--- Prompt ---
Repeat the whole listing. Keep it exact.

--- Supplied information ---

┄┄┄┄┄┄┄┄┄┄

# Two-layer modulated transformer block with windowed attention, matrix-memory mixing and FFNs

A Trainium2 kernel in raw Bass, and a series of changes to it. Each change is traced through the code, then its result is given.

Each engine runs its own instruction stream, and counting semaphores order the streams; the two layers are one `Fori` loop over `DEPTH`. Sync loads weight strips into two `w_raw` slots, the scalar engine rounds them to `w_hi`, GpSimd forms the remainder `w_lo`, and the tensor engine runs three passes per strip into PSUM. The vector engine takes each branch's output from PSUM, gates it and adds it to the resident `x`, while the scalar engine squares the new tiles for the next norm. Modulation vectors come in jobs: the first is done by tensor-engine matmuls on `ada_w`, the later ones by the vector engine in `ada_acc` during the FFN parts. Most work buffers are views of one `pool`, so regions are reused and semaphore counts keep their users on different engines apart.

┄┄┄┄┄┄┄┄┄┄

--- Answer to this problem ---
# Two-layer modulated transformer block with windowed attention, matrix-memory mixing and FFNs

A Trainium2 kernel in raw Bass, and a series of changes to it. Each change is traced through the code, then its result is given.

Each engine runs its own instruction stream, and counting semaphores order the streams; the two layers are one `Fori` loop over `DEPTH`. Sync loads weight strips into two `w_raw` slots, the scalar engine rounds them to `w_hi`, GpSimd forms the remainder `w_lo`, and the tensor engine runs three passes per strip into PSUM. The vector engine takes each branch's output from PSUM, gates it and adds it to the resident `x`, while the scalar engine squares the new tiles for the next norm. Modulation vectors come in jobs: the first is done by tensor-engine matmuls on `ada_w`, the later ones by the vector engine in `ada_acc` during the FFN parts. Most work buffers are views of one `pool`, so regions are reused and semaphore counts keep their users on different engines apart.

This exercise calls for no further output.